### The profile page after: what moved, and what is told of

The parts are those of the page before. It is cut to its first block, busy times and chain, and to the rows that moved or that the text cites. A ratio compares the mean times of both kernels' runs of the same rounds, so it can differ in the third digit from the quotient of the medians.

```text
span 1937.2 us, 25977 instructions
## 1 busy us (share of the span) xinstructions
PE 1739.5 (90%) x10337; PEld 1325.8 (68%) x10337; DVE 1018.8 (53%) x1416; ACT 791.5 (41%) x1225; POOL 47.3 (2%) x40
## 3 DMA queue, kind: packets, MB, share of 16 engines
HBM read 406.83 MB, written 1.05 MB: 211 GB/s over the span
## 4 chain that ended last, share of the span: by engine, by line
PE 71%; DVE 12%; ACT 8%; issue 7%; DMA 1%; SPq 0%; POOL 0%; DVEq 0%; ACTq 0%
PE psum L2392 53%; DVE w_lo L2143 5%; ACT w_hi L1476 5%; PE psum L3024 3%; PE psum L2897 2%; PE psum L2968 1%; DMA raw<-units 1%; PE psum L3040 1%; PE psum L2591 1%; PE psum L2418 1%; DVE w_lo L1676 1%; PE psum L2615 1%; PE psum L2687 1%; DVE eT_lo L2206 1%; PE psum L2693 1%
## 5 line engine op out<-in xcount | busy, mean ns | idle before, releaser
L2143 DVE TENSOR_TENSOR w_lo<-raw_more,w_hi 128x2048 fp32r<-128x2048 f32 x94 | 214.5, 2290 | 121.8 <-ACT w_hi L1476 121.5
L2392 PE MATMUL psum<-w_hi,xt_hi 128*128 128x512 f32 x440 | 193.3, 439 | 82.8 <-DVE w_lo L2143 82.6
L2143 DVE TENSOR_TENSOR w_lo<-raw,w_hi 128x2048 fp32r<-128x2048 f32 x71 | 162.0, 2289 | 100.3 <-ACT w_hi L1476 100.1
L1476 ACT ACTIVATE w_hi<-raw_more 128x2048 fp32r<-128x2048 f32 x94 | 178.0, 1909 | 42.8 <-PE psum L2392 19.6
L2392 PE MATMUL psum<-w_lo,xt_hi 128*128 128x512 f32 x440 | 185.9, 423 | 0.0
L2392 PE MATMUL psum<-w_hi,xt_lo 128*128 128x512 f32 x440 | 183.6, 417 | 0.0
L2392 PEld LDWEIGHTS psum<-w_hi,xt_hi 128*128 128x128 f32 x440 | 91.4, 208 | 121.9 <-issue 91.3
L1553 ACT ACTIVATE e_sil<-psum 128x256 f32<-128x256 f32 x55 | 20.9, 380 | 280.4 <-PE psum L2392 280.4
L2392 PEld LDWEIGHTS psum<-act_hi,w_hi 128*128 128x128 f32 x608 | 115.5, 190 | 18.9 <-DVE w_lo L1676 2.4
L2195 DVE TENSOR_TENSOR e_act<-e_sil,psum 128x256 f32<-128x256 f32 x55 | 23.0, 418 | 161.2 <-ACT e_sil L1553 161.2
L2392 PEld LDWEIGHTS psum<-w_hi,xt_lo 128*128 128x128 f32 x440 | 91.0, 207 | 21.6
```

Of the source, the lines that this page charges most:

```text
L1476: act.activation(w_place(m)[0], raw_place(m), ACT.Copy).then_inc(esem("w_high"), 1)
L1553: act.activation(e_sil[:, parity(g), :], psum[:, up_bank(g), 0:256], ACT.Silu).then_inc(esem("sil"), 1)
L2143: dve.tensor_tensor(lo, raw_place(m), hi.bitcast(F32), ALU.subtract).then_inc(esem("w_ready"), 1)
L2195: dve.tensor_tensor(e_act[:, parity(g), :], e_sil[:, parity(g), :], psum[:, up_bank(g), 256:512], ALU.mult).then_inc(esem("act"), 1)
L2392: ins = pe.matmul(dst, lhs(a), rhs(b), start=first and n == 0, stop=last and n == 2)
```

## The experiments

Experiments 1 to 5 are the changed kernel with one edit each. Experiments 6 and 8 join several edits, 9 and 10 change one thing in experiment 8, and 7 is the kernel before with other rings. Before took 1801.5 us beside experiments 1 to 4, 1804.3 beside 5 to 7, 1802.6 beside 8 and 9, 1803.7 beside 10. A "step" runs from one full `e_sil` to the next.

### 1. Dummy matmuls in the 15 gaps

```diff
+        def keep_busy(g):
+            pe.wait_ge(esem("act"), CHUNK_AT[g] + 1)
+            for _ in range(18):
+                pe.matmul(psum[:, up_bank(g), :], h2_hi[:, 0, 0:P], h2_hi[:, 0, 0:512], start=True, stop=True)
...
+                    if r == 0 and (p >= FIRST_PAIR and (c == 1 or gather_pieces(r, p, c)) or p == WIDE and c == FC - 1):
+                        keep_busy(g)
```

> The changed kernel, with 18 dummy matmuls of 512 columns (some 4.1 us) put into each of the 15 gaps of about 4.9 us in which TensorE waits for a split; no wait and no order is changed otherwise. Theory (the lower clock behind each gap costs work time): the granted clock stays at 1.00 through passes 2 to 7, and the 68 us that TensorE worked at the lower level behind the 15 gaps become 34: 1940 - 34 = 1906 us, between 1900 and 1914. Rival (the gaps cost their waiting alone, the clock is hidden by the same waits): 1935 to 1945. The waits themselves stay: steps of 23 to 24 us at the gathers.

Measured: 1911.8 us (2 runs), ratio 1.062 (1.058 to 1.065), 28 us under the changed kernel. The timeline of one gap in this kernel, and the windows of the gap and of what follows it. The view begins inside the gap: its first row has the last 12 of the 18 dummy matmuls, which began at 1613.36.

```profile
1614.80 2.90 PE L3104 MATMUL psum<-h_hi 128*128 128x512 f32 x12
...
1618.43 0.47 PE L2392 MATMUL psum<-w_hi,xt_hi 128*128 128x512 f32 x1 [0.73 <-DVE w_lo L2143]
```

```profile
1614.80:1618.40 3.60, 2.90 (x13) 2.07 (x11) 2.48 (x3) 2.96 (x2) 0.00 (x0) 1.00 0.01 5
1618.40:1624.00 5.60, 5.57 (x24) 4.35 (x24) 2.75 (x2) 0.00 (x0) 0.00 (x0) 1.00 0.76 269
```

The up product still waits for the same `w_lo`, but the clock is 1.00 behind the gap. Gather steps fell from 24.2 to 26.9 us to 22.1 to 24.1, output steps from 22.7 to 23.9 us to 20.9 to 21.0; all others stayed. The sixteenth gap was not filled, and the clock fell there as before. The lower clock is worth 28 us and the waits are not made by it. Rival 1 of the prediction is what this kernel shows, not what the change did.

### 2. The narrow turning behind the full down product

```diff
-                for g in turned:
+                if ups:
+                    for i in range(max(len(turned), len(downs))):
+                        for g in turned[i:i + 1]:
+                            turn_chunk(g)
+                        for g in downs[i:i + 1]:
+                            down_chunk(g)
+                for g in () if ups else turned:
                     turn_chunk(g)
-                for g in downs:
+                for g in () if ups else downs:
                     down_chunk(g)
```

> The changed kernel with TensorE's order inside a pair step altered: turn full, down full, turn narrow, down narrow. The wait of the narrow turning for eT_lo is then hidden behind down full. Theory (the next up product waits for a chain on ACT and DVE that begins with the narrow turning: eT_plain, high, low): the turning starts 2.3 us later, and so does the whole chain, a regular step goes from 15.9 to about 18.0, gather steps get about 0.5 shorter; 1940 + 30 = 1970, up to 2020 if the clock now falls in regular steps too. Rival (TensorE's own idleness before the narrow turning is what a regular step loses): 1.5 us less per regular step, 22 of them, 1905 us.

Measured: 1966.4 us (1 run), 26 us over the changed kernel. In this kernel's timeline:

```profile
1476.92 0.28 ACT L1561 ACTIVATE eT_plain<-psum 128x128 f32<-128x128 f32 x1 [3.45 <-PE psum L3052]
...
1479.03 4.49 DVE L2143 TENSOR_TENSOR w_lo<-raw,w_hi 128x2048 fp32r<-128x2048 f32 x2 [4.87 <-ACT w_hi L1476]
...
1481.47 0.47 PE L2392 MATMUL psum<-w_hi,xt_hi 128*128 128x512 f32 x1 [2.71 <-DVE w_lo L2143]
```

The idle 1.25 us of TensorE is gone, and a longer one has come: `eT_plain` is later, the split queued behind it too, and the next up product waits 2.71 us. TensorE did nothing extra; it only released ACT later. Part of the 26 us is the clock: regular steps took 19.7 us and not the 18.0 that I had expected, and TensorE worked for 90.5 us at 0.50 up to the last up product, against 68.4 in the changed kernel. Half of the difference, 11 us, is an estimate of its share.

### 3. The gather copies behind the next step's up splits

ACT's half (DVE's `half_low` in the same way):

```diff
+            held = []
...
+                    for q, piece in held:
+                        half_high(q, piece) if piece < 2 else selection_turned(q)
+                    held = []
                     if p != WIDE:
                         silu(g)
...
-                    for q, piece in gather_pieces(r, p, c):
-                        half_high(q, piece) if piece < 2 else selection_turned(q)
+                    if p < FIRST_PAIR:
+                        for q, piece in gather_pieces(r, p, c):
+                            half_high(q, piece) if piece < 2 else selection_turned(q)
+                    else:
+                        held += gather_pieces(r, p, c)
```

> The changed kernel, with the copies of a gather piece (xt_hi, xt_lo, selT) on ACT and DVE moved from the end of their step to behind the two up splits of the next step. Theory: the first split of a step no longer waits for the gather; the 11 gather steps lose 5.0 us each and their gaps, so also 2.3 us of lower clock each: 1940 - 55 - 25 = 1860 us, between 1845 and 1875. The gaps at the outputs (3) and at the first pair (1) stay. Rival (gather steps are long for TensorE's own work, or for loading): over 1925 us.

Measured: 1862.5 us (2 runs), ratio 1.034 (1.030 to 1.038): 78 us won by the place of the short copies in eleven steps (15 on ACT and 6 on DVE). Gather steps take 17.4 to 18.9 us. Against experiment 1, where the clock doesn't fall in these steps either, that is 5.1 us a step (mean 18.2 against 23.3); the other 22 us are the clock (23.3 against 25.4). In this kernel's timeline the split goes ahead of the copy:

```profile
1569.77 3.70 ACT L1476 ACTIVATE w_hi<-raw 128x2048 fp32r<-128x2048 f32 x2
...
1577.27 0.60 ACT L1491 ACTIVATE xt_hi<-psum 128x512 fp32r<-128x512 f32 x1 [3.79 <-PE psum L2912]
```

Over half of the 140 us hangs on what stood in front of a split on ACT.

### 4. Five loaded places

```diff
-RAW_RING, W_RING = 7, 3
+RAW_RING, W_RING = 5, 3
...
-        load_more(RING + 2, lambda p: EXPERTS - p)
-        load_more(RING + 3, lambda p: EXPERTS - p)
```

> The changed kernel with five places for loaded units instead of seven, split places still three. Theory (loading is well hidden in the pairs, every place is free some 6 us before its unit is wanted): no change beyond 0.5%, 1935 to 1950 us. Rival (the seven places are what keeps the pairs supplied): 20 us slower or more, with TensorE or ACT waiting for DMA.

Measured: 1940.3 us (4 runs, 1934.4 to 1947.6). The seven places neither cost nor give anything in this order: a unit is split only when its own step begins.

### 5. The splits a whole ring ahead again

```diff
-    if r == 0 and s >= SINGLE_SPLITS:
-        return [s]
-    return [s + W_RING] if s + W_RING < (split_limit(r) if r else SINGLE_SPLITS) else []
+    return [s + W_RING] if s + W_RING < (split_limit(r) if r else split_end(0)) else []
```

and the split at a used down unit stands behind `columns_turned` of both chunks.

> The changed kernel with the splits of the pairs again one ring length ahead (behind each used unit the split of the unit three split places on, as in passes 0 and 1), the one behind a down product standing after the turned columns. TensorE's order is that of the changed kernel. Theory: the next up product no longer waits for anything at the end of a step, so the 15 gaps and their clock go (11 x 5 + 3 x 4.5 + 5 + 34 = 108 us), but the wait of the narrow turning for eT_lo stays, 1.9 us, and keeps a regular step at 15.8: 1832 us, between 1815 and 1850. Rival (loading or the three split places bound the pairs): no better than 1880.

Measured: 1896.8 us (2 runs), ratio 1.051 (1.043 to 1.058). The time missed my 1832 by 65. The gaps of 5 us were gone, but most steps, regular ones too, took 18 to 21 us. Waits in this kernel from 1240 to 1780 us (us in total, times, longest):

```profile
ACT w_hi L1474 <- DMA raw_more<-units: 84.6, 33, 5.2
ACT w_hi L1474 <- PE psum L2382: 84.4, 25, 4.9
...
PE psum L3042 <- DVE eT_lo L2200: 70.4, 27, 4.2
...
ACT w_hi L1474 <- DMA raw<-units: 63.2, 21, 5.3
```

▶ Task requirements
If a line in the material above holds "return", copy it.

▶ Output
-        return [s]
-    return [s + W_RING] if s + W_RING < (split_limit(r) if r else SINGLE_SPLITS) else []
+    return [s + W_RING] if s + W_RING < (split_limit(r) if r else split_end(0)) else []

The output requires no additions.